Dataset items
+--
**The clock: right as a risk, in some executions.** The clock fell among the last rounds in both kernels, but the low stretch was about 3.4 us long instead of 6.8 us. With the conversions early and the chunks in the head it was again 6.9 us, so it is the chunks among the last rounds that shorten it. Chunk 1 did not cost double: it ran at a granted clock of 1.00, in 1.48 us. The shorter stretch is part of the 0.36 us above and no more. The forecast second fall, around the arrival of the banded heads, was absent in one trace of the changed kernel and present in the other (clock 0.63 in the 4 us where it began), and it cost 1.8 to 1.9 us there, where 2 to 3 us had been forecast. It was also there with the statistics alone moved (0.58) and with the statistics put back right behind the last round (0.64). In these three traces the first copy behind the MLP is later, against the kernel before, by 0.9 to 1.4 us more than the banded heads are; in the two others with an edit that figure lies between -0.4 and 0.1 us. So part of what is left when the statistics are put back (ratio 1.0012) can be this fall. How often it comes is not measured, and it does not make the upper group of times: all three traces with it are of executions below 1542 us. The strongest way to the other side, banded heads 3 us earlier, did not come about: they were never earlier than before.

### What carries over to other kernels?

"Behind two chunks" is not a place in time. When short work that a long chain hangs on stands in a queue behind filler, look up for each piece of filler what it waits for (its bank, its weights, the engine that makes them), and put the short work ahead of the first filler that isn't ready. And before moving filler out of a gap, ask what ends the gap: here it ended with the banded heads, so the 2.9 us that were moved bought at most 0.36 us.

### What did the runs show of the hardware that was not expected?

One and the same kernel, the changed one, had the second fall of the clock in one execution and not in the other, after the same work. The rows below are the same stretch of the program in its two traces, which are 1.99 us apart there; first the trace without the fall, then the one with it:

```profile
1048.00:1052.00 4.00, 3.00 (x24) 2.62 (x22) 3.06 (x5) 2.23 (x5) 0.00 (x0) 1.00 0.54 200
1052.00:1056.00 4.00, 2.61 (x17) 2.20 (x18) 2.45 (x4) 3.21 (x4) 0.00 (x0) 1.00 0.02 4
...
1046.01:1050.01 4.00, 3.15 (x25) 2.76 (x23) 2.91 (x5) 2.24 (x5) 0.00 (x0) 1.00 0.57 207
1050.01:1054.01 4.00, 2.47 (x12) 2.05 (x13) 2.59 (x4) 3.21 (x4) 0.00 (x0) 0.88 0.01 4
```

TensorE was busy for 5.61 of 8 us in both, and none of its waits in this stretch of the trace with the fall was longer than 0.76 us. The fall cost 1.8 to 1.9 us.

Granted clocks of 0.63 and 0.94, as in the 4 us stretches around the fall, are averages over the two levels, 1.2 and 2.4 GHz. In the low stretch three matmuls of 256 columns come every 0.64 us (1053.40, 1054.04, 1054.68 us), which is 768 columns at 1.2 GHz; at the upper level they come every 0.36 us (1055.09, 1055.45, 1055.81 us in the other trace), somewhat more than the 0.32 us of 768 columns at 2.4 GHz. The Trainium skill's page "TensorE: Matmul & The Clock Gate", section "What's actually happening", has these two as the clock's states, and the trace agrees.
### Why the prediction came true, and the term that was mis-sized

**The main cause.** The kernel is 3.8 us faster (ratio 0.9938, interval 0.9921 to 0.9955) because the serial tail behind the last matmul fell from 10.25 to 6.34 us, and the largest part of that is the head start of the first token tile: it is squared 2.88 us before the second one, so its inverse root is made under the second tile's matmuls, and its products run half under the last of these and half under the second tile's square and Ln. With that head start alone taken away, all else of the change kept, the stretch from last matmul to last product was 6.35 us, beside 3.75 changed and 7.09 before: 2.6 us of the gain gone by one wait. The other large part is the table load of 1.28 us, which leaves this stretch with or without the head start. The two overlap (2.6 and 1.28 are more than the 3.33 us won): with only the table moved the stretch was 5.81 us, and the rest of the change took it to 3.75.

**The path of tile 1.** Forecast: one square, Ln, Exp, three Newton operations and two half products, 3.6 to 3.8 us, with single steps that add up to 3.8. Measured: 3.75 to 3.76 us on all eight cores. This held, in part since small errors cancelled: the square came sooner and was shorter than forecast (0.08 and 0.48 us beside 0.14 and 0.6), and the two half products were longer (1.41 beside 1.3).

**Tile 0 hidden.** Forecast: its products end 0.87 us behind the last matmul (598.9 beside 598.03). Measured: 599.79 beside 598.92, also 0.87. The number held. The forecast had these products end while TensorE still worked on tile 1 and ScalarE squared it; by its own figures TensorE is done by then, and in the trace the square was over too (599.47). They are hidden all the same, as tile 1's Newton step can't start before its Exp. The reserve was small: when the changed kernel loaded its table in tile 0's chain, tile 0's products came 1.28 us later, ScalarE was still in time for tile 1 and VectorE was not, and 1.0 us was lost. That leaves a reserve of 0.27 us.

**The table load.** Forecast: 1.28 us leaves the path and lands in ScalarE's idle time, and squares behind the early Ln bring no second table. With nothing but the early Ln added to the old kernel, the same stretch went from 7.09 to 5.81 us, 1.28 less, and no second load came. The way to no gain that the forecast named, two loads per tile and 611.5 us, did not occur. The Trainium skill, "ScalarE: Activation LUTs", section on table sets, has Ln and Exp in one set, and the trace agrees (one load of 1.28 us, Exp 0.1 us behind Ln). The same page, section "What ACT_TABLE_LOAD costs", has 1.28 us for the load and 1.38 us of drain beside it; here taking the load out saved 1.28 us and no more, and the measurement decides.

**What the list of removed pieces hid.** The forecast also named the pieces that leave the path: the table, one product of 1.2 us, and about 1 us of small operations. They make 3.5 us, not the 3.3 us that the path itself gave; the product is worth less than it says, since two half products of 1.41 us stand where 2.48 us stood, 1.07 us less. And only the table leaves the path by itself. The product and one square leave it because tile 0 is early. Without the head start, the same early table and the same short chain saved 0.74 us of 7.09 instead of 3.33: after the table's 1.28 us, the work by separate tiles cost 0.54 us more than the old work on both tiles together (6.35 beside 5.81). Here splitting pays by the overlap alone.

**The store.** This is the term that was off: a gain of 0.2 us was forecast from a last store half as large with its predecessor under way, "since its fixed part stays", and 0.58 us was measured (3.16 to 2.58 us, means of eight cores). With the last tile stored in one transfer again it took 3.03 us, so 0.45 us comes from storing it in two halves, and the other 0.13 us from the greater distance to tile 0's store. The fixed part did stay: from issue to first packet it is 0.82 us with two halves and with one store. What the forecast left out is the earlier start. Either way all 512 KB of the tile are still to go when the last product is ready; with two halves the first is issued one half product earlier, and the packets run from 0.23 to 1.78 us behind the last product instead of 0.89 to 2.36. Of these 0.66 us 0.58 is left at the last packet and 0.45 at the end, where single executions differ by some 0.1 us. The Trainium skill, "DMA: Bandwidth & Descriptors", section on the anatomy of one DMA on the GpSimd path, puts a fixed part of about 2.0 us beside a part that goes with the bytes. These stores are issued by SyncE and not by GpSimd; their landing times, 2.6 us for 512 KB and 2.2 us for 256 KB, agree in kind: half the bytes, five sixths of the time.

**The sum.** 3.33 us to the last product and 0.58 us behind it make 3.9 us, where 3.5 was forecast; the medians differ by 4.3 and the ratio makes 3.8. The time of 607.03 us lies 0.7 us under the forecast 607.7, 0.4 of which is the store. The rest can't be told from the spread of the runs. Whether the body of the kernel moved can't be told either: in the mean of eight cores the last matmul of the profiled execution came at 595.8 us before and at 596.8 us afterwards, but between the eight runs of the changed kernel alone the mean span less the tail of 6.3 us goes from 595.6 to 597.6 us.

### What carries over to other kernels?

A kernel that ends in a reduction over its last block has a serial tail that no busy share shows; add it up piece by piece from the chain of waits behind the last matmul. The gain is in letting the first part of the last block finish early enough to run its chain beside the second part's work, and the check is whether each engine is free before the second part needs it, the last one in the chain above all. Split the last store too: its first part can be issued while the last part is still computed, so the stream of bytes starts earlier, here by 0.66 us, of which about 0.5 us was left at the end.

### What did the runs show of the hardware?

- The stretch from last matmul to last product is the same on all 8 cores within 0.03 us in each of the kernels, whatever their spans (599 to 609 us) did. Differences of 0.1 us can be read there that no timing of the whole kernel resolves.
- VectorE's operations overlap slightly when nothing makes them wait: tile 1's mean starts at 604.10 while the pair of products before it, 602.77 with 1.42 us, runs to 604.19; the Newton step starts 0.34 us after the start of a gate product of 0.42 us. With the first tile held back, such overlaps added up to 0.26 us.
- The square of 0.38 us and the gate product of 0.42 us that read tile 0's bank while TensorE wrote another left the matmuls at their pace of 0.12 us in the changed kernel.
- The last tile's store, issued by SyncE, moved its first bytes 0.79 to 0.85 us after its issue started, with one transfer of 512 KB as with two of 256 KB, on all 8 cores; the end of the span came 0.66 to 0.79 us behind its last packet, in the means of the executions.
+--
▶ _TASK BRIEF_
Your answer should consist of the lines from the line with "### What did the runs show of the hardware that" to the line with "### Why the" above, repeated exactly, both ends included.

▶ _RESULT FOR THIS TASK_
### What did the runs show of the hardware that was not expected?

One and the same kernel, the changed one, had the second fall of the clock in one execution and not in the other, after the same work. The rows below are the same stretch of the program in its two traces, which are 1.99 us apart there; first the trace without the fall, then the one with it:

```profile
1048.00:1052.00 4.00, 3.00 (x24) 2.62 (x22) 3.06 (x5) 2.23 (x5) 0.00 (x0) 1.00 0.54 200
1052.00:1056.00 4.00, 2.61 (x17) 2.20 (x18) 2.45 (x4) 3.21 (x4) 0.00 (x0) 1.00 0.02 4
...
1046.01:1050.01 4.00, 3.15 (x25) 2.76 (x23) 2.91 (x5) 2.24 (x5) 0.00 (x0) 1.00 0.57 207
1050.01:1054.01 4.00, 2.47 (x12) 2.05 (x13) 2.59 (x4) 3.21 (x4) 0.00 (x0) 0.88 0.01 4
```

TensorE was busy for 5.61 of 8 us in both, and none of its waits in this stretch of the trace with the fall was longer than 0.76 us. The fall cost 1.8 to 1.9 us.

Granted clocks of 0.63 and 0.94, as in the 4 us stretches around the fall, are averages over the two levels, 1.2 and 2.4 GHz. In the low stretch three matmuls of 256 columns come every 0.64 us (1053.40, 1054.04, 1054.68 us), which is 768 columns at 1.2 GHz; at the upper level they come every 0.36 us (1055.09, 1055.45, 1055.81 us in the other trace), somewhat more than the 0.32 us of 768 columns at 2.4 GHz. The Trainium skill's page "TensorE: Matmul & The Clock Gate", section "What's actually happening", has these two as the clock's states, and the trace agrees.
### Why the prediction came true, and the term that was mis-sized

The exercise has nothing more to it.